TASK REQUIREMENTS
Exactly as they appear, output all of the entries.

Records drawn from a dataset
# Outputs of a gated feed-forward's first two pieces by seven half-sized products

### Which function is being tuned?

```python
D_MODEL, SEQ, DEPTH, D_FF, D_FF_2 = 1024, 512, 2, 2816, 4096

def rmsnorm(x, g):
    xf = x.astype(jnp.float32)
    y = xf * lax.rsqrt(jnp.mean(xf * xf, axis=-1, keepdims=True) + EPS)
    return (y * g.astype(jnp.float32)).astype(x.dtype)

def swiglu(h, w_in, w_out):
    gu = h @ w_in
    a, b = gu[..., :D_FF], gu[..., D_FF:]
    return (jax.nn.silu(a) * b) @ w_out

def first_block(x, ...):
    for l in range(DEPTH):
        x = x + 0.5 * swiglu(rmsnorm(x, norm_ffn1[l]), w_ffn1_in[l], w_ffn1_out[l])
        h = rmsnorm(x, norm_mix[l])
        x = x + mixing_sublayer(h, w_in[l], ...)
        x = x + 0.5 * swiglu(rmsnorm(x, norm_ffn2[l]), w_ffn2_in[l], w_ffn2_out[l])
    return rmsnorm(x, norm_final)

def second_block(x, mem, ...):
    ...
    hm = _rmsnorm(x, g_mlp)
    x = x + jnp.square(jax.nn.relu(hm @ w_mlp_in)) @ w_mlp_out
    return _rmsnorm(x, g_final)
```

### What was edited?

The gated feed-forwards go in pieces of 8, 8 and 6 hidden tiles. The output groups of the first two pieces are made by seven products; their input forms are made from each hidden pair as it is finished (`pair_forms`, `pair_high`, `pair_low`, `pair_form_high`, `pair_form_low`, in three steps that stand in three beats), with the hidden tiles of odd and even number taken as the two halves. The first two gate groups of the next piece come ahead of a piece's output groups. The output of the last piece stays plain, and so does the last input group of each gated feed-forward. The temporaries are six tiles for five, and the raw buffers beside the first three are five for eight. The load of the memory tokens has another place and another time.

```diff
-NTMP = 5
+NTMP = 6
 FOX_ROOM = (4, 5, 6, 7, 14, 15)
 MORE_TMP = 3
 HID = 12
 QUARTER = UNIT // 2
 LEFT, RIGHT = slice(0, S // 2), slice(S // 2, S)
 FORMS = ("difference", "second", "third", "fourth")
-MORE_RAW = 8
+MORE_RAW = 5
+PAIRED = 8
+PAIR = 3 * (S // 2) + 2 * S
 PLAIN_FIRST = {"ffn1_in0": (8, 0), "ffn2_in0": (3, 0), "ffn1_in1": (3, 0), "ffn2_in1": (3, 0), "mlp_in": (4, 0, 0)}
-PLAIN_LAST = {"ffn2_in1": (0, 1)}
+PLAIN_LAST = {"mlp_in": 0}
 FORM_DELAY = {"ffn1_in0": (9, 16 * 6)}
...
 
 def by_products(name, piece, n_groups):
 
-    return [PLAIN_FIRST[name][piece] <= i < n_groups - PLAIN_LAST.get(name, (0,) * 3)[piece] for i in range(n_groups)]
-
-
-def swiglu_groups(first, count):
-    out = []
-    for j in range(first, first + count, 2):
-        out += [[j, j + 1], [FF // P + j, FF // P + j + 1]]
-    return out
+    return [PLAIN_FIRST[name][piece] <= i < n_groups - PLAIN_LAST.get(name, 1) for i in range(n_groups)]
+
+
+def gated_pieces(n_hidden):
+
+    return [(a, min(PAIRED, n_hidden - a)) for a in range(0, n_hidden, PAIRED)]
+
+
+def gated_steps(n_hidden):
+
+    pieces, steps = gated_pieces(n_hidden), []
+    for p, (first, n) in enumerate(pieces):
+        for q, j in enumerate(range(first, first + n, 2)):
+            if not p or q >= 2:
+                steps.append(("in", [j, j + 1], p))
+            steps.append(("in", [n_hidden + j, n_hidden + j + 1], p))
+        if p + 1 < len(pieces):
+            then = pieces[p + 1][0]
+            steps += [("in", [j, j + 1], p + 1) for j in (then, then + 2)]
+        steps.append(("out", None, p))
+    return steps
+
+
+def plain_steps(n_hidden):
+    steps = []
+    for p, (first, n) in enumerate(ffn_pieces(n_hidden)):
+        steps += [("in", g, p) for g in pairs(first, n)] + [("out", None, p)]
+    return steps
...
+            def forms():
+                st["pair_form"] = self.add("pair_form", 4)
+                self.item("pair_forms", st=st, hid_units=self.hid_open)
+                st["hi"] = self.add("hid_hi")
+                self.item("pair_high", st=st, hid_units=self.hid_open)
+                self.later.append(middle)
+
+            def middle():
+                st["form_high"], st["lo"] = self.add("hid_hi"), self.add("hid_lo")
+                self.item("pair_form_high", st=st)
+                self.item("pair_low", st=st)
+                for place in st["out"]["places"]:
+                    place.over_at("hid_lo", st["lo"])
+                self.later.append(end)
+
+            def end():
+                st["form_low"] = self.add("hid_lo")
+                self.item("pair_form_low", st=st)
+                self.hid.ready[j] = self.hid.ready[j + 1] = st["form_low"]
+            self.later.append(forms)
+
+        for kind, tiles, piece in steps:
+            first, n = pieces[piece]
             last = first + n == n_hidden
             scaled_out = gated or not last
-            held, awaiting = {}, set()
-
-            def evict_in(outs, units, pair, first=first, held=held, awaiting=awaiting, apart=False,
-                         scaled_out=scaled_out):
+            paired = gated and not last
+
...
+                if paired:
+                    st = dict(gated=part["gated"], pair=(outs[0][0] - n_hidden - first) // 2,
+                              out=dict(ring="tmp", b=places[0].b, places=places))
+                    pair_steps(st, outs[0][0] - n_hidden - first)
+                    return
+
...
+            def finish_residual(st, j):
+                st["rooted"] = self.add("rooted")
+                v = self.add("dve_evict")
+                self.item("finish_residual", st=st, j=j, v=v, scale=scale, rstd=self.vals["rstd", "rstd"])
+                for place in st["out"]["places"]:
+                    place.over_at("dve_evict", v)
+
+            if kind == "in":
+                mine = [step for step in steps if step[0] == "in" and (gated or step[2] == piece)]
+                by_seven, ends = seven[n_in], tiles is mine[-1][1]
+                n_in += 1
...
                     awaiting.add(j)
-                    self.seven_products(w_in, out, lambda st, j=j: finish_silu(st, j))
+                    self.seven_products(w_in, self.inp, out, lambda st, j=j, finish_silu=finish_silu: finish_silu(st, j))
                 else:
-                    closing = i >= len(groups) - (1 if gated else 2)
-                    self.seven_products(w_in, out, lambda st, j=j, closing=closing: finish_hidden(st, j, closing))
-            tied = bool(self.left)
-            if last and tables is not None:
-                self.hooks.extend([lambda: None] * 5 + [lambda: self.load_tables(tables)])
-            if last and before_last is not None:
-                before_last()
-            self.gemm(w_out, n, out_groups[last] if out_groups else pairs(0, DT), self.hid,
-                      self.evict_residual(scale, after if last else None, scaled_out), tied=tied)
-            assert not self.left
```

ANSWER
# Outputs of a gated feed-forward's first two pieces by seven half-sized products

### Which function is being tuned?

```python
D_MODEL, SEQ, DEPTH, D_FF, D_FF_2 = 1024, 512, 2, 2816, 4096

def rmsnorm(x, g):
    xf = x.astype(jnp.float32)
    y = xf * lax.rsqrt(jnp.mean(xf * xf, axis=-1, keepdims=True) + EPS)
    return (y * g.astype(jnp.float32)).astype(x.dtype)

def swiglu(h, w_in, w_out):
    gu = h @ w_in
    a, b = gu[..., :D_FF], gu[..., D_FF:]
    return (jax.nn.silu(a) * b) @ w_out

def first_block(x, ...):
    for l in range(DEPTH):
        x = x + 0.5 * swiglu(rmsnorm(x, norm_ffn1[l]), w_ffn1_in[l], w_ffn1_out[l])
        h = rmsnorm(x, norm_mix[l])
        x = x + mixing_sublayer(h, w_in[l], ...)
        x = x + 0.5 * swiglu(rmsnorm(x, norm_ffn2[l]), w_ffn2_in[l], w_ffn2_out[l])
    return rmsnorm(x, norm_final)

def second_block(x, mem, ...):
    ...
    hm = _rmsnorm(x, g_mlp)
    x = x + jnp.square(jax.nn.relu(hm @ w_mlp_in)) @ w_mlp_out
    return _rmsnorm(x, g_final)
```

### What was edited?

The gated feed-forwards go in pieces of 8, 8 and 6 hidden tiles. The output groups of the first two pieces are made by seven products; their input forms are made from each hidden pair as it is finished (`pair_forms`, `pair_high`, `pair_low`, `pair_form_high`, `pair_form_low`, in three steps that stand in three beats), with the hidden tiles of odd and even number taken as the two halves. The first two gate groups of the next piece come ahead of a piece's output groups. The output of the last piece stays plain, and so does the last input group of each gated feed-forward. The temporaries are six tiles for five, and the raw buffers beside the first three are five for eight. The load of the memory tokens has another place and another time.

```diff
-NTMP = 5
+NTMP = 6
 FOX_ROOM = (4, 5, 6, 7, 14, 15)
 MORE_TMP = 3
 HID = 12
 QUARTER = UNIT // 2
 LEFT, RIGHT = slice(0, S // 2), slice(S // 2, S)
 FORMS = ("difference", "second", "third", "fourth")
-MORE_RAW = 8
+MORE_RAW = 5
+PAIRED = 8
+PAIR = 3 * (S // 2) + 2 * S
 PLAIN_FIRST = {"ffn1_in0": (8, 0), "ffn2_in0": (3, 0), "ffn1_in1": (3, 0), "ffn2_in1": (3, 0), "mlp_in": (4, 0, 0)}
-PLAIN_LAST = {"ffn2_in1": (0, 1)}
+PLAIN_LAST = {"mlp_in": 0}
 FORM_DELAY = {"ffn1_in0": (9, 16 * 6)}
...
 
 def by_products(name, piece, n_groups):
 
-    return [PLAIN_FIRST[name][piece] <= i < n_groups - PLAIN_LAST.get(name, (0,) * 3)[piece] for i in range(n_groups)]
-
-
-def swiglu_groups(first, count):
-    out = []
-    for j in range(first, first + count, 2):
-        out += [[j, j + 1], [FF // P + j, FF // P + j + 1]]
-    return out
+    return [PLAIN_FIRST[name][piece] <= i < n_groups - PLAIN_LAST.get(name, 1) for i in range(n_groups)]
+
+
+def gated_pieces(n_hidden):
+
+    return [(a, min(PAIRED, n_hidden - a)) for a in range(0, n_hidden, PAIRED)]
+
+
+def gated_steps(n_hidden):
+
+    pieces, steps = gated_pieces(n_hidden), []
+    for p, (first, n) in enumerate(pieces):
+        for q, j in enumerate(range(first, first + n, 2)):
+            if not p or q >= 2:
+                steps.append(("in", [j, j + 1], p))
+            steps.append(("in", [n_hidden + j, n_hidden + j + 1], p))
+        if p + 1 < len(pieces):
+            then = pieces[p + 1][0]
+            steps += [("in", [j, j + 1], p + 1) for j in (then, then + 2)]
+        steps.append(("out", None, p))
+    return steps
+
+
+def plain_steps(n_hidden):
+    steps = []
+    for p, (first, n) in enumerate(ffn_pieces(n_hidden)):
+        steps += [("in", g, p) for g in pairs(first, n)] + [("out", None, p)]
+    return steps
...
+            def forms():
+                st["pair_form"] = self.add("pair_form", 4)
+                self.item("pair_forms", st=st, hid_units=self.hid_open)
+                st["hi"] = self.add("hid_hi")
+                self.item("pair_high", st=st, hid_units=self.hid_open)
+                self.later.append(middle)
+
+            def middle():
+                st["form_high"], st["lo"] = self.add("hid_hi"), self.add("hid_lo")
+                self.item("pair_form_high", st=st)
+                self.item("pair_low", st=st)
+                for place in st["out"]["places"]:
+                    place.over_at("hid_lo", st["lo"])
+                self.later.append(end)
+
+            def end():
+                st["form_low"] = self.add("hid_lo")
+                self.item("pair_form_low", st=st)
+                self.hid.ready[j] = self.hid.ready[j + 1] = st["form_low"]
+            self.later.append(forms)
+
+        for kind, tiles, piece in steps:
+            first, n = pieces[piece]
             last = first + n == n_hidden
             scaled_out = gated or not last
-            held, awaiting = {}, set()
-
-            def evict_in(outs, units, pair, first=first, held=held, awaiting=awaiting, apart=False,
-                         scaled_out=scaled_out):
+            paired = gated and not last
+
...
+                if paired:
+                    st = dict(gated=part["gated"], pair=(outs[0][0] - n_hidden - first) // 2,
+                              out=dict(ring="tmp", b=places[0].b, places=places))
+                    pair_steps(st, outs[0][0] - n_hidden - first)
+                    return
+
...
+            def finish_residual(st, j):
+                st["rooted"] = self.add("rooted")
+                v = self.add("dve_evict")
+                self.item("finish_residual", st=st, j=j, v=v, scale=scale, rstd=self.vals["rstd", "rstd"])
+                for place in st["out"]["places"]:
+                    place.over_at("dve_evict", v)
+
+            if kind == "in":
+                mine = [step for step in steps if step[0] == "in" and (gated or step[2] == piece)]
+                by_seven, ends = seven[n_in], tiles is mine[-1][1]
+                n_in += 1
...
                     awaiting.add(j)
-                    self.seven_products(w_in, out, lambda st, j=j: finish_silu(st, j))
+                    self.seven_products(w_in, self.inp, out, lambda st, j=j, finish_silu=finish_silu: finish_silu(st, j))
                 else:
-                    closing = i >= len(groups) - (1 if gated else 2)
-                    self.seven_products(w_in, out, lambda st, j=j, closing=closing: finish_hidden(st, j, closing))
-            tied = bool(self.left)
-            if last and tables is not None:
-                self.hooks.extend([lambda: None] * 5 + [lambda: self.load_tables(tables)])
-            if last and before_last is not None:
-                before_last()
-            self.gemm(w_out, n, out_groups[last] if out_groups else pairs(0, DT), self.hid,
-                      self.evict_residual(scale, after if last else None, scaled_out), tied=tied)
-            assert not self.left
```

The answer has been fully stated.